Assigned task: Below are some entries. Repeat exactly the lines from the one with "- The strongest way to the other side: Late" through the one with "- It put the", and only those.

Source information:

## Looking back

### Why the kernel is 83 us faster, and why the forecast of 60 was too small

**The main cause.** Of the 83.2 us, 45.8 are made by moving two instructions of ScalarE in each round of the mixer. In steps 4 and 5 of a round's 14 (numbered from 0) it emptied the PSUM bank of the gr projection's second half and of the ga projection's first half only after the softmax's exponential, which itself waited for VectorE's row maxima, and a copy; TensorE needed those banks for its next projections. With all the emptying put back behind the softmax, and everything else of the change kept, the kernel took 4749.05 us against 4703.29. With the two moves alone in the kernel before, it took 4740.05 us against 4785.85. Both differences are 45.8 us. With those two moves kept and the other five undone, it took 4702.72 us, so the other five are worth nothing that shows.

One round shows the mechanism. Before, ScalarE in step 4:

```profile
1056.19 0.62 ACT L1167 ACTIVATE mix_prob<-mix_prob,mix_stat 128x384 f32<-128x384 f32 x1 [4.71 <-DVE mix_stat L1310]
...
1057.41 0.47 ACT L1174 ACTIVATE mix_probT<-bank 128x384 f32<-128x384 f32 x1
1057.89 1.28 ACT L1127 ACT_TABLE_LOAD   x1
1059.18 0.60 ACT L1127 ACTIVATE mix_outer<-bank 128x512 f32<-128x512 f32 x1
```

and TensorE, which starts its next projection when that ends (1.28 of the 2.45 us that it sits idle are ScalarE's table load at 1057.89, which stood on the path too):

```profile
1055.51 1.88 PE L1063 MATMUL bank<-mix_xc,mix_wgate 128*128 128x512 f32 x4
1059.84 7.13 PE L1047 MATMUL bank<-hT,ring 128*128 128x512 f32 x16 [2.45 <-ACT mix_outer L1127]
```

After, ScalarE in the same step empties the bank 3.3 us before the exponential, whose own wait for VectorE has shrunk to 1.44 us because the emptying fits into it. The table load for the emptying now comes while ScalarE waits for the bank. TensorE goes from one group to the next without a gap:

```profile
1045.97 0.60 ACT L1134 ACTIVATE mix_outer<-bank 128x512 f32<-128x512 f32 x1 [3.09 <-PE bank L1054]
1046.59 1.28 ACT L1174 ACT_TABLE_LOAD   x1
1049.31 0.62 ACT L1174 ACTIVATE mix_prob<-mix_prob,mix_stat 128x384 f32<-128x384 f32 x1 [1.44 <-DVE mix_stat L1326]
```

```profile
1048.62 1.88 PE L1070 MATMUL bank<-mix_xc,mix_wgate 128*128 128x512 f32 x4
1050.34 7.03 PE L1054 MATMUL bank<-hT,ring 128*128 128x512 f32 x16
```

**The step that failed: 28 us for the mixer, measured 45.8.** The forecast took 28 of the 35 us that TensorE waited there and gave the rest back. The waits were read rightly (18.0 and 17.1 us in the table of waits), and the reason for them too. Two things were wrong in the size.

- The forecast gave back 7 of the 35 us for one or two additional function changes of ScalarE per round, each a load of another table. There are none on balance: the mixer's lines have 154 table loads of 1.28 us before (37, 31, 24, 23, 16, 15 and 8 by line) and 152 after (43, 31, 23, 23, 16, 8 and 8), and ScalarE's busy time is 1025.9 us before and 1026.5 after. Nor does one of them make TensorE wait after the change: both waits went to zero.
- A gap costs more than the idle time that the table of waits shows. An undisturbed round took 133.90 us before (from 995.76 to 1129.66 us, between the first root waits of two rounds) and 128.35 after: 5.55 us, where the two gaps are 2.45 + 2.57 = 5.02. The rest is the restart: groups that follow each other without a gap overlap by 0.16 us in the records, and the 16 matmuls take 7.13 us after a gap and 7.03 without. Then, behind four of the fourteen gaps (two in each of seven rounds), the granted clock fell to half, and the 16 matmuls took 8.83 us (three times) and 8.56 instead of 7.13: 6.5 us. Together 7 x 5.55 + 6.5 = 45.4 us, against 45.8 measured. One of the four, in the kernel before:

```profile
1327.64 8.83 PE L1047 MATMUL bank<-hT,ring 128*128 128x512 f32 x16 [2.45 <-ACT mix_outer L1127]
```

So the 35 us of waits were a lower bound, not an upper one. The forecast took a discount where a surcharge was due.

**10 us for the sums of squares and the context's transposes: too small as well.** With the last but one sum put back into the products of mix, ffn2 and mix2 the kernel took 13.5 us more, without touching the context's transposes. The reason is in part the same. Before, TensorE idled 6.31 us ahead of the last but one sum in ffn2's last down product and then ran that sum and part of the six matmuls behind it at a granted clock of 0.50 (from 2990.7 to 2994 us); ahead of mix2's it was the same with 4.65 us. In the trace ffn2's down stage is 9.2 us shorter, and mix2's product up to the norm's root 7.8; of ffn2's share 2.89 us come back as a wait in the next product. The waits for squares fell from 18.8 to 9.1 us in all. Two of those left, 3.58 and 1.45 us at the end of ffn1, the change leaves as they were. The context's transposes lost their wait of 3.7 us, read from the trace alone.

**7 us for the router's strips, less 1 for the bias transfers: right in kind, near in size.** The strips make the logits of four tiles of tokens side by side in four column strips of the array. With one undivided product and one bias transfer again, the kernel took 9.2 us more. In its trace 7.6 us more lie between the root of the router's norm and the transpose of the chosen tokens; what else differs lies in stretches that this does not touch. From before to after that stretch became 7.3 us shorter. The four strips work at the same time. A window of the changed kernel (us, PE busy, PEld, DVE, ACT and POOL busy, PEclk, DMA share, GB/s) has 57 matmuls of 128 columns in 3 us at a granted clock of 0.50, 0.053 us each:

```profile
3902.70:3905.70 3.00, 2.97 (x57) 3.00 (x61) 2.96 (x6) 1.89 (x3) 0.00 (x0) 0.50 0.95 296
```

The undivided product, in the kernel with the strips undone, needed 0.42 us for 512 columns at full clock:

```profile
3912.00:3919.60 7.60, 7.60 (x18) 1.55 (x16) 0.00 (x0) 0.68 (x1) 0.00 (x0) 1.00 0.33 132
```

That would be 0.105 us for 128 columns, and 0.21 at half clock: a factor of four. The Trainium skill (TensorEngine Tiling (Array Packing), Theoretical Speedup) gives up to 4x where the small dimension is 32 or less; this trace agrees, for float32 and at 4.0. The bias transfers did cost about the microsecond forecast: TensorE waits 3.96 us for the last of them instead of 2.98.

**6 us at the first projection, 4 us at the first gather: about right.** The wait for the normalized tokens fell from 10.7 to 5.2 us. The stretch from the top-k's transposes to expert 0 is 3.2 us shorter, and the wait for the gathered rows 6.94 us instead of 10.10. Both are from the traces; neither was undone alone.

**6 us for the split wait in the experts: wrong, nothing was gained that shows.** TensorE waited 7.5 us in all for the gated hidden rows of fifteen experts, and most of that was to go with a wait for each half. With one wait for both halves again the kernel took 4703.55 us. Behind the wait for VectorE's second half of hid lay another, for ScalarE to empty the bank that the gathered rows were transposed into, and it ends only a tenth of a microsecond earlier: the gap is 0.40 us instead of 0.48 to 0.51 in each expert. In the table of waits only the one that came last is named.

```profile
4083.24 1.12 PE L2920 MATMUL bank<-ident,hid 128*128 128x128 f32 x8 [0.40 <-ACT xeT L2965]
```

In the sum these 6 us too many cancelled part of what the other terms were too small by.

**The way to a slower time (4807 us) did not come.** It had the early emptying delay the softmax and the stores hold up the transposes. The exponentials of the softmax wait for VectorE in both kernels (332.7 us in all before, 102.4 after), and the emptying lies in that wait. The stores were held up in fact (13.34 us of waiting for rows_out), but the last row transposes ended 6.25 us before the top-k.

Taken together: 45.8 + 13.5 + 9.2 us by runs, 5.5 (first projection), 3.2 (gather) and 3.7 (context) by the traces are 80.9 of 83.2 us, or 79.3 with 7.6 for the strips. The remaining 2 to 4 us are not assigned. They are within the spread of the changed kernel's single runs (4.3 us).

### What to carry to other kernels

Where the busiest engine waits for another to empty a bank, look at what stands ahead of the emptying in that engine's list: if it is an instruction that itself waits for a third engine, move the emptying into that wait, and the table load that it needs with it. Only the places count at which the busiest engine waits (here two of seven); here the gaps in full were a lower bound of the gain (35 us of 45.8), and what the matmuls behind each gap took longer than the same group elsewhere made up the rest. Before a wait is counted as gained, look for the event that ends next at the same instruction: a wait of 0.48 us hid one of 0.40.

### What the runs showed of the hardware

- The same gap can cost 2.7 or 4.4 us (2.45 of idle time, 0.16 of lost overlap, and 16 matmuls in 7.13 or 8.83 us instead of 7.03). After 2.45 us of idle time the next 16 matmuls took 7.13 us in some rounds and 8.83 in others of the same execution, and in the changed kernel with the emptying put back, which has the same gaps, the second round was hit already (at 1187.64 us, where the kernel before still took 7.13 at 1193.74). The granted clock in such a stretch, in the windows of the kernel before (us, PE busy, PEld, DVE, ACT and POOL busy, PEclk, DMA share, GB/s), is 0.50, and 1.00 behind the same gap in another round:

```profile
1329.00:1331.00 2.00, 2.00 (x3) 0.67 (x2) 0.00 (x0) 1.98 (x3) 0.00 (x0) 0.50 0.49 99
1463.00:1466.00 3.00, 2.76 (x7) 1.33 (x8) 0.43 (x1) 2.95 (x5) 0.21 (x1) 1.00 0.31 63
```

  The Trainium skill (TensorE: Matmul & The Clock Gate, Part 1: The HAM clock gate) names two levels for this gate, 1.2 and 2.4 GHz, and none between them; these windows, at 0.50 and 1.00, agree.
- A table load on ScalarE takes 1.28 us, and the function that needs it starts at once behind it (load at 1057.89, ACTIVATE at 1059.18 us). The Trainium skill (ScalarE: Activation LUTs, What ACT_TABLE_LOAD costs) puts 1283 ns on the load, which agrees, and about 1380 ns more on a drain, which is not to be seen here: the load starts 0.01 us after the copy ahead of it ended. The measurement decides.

==

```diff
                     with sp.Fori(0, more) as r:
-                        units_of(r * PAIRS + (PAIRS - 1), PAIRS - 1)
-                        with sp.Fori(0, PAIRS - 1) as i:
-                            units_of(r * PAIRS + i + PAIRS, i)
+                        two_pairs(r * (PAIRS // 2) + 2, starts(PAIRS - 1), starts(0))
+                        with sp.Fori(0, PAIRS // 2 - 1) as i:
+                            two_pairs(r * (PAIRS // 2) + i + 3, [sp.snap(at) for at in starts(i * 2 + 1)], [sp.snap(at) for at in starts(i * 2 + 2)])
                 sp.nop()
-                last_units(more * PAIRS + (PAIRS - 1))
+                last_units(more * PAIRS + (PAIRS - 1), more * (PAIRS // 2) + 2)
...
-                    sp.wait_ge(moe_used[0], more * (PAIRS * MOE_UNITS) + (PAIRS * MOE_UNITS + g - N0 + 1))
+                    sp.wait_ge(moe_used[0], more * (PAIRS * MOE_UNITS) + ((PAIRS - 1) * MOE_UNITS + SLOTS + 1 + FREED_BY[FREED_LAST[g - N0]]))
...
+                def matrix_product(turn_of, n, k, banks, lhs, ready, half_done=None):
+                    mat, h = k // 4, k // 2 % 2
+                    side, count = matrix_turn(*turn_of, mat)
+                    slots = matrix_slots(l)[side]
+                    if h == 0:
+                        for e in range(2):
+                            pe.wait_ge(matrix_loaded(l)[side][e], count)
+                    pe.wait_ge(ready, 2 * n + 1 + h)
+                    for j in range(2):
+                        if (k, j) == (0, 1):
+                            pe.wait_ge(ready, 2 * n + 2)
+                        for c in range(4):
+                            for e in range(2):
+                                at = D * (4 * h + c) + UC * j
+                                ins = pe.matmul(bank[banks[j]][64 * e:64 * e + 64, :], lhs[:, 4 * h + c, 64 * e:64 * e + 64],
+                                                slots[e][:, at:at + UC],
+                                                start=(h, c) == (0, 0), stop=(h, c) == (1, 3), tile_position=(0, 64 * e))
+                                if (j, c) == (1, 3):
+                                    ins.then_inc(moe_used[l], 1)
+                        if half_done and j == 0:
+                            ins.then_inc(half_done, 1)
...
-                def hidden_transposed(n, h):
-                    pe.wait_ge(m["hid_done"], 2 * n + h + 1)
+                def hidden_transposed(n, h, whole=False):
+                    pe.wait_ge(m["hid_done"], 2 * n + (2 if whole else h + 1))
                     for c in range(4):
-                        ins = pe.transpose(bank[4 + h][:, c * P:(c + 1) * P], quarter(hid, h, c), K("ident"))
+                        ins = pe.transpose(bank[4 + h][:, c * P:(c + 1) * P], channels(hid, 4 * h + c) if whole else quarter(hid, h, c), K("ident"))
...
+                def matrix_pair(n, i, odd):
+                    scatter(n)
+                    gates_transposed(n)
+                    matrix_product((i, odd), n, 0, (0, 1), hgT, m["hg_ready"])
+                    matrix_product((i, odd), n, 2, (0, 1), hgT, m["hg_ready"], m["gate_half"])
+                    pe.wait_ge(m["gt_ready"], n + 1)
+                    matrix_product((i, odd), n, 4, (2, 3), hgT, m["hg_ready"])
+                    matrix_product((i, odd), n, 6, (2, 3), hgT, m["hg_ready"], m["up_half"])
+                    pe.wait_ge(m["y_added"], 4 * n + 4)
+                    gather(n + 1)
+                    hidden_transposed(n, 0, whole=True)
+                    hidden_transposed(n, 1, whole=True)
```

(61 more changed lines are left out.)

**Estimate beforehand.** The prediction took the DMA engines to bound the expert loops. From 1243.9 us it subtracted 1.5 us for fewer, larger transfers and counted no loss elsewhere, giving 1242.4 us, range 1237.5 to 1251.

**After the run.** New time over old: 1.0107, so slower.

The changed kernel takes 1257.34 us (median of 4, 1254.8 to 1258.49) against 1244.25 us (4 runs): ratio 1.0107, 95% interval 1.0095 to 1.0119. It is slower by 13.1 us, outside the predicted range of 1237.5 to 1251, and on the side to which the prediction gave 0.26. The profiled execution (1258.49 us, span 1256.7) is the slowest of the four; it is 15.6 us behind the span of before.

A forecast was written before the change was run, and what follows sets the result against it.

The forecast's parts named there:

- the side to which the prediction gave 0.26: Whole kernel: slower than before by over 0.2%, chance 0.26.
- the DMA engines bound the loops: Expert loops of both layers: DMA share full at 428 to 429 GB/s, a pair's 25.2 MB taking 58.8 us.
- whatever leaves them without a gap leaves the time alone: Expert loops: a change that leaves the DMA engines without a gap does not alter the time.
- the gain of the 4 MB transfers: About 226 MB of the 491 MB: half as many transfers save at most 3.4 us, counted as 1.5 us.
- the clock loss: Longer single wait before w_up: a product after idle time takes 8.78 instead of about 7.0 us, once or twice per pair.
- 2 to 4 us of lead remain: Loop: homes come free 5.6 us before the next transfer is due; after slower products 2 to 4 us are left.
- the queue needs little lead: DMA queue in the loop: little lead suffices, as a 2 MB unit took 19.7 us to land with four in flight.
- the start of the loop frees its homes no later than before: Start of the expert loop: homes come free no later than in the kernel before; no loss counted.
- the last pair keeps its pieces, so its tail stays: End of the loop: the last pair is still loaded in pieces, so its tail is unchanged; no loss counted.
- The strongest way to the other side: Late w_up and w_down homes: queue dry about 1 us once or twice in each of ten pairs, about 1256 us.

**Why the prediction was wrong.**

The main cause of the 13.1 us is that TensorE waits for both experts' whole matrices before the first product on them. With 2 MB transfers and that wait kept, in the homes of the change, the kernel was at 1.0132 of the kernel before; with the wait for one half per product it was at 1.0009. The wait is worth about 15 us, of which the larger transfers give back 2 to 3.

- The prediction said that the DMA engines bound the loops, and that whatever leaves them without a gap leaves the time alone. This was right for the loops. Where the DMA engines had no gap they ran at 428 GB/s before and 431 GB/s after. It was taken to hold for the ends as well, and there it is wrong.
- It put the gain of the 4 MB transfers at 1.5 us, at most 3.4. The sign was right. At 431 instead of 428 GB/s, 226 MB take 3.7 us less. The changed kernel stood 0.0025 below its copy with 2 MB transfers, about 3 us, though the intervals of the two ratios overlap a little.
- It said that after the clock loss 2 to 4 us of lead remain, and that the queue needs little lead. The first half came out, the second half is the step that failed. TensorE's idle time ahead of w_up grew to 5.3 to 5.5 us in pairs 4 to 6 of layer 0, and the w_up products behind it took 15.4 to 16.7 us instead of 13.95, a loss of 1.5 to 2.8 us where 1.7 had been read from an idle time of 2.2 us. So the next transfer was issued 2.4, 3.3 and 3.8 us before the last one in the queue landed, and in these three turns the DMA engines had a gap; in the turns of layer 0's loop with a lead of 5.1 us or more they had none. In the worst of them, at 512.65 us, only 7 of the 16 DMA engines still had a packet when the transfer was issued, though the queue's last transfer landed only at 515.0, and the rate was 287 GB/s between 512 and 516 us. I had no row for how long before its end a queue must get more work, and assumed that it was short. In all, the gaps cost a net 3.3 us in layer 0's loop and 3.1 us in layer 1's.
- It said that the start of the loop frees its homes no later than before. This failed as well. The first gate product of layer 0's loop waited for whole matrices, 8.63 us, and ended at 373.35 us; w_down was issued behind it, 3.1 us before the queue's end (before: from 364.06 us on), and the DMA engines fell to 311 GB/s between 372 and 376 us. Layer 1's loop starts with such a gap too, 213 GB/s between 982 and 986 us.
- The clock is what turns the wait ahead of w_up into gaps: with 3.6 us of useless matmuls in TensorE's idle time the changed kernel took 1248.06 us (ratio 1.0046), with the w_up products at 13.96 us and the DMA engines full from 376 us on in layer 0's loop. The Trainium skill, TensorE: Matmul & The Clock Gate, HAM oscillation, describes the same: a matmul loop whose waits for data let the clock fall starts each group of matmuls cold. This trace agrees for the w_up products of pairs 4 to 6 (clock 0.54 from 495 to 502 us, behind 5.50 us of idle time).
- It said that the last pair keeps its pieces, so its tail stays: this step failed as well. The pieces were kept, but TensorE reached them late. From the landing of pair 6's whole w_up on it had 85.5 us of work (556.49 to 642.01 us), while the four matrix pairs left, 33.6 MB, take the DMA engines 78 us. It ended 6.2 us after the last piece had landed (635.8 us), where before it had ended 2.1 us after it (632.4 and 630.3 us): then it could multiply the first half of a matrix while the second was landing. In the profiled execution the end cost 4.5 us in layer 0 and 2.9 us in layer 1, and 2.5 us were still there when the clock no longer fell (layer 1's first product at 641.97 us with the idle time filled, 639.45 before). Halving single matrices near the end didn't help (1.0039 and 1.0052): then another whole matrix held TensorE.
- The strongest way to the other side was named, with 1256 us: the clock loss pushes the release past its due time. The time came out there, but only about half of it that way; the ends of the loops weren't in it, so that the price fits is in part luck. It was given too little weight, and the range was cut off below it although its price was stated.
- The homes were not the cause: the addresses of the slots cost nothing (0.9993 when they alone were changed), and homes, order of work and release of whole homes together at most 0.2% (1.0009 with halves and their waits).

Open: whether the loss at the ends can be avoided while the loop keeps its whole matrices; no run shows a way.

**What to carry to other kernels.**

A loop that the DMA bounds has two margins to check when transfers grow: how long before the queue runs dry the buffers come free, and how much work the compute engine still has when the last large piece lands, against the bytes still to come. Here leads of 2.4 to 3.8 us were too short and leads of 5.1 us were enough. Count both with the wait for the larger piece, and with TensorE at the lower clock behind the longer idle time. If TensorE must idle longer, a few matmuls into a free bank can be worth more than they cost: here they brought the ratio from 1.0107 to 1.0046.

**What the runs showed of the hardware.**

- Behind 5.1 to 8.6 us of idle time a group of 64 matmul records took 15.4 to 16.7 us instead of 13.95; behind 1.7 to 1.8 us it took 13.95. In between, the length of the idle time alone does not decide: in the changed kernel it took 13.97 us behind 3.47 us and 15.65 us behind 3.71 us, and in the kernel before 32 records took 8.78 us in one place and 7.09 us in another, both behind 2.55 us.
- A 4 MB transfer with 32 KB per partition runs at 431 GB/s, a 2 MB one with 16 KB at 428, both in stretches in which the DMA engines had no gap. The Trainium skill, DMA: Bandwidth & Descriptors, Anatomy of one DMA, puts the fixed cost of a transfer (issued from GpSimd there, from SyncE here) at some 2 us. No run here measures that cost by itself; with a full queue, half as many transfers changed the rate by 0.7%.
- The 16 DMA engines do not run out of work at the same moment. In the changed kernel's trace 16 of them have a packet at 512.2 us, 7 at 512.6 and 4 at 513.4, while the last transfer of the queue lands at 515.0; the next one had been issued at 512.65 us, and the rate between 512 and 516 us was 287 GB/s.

Result of this task:
- The strongest way to the other side: Late w_up and w_down homes: queue dry about 1 us once or twice in each of ten pairs, about 1256 us.

**Why the prediction was wrong.**

The main cause of the 13.1 us is that TensorE waits for both experts' whole matrices before the first product on them. With 2 MB transfers and that wait kept, in the homes of the change, the kernel was at 1.0132 of the kernel before; with the wait for one half per product it was at 1.0009. The wait is worth about 15 us, of which the larger transfers give back 2 to 3.

- The prediction said that the DMA engines bound the loops, and that whatever leaves them without a gap leaves the time alone. This was right for the loops. Where the DMA engines had no gap they ran at 428 GB/s before and 431 GB/s after. It was taken to hold for the ends as well, and there it is wrong.
- It put the gain of the 4 MB transfers at 1.5 us, at most 3.4. The sign was right. At 431 instead of 428 GB/s, 226 MB take 3.7 us less. The changed kernel stood 0.0025 below its copy with 2 MB transfers, about 3 us, though the intervals of the two ratios overlap a little.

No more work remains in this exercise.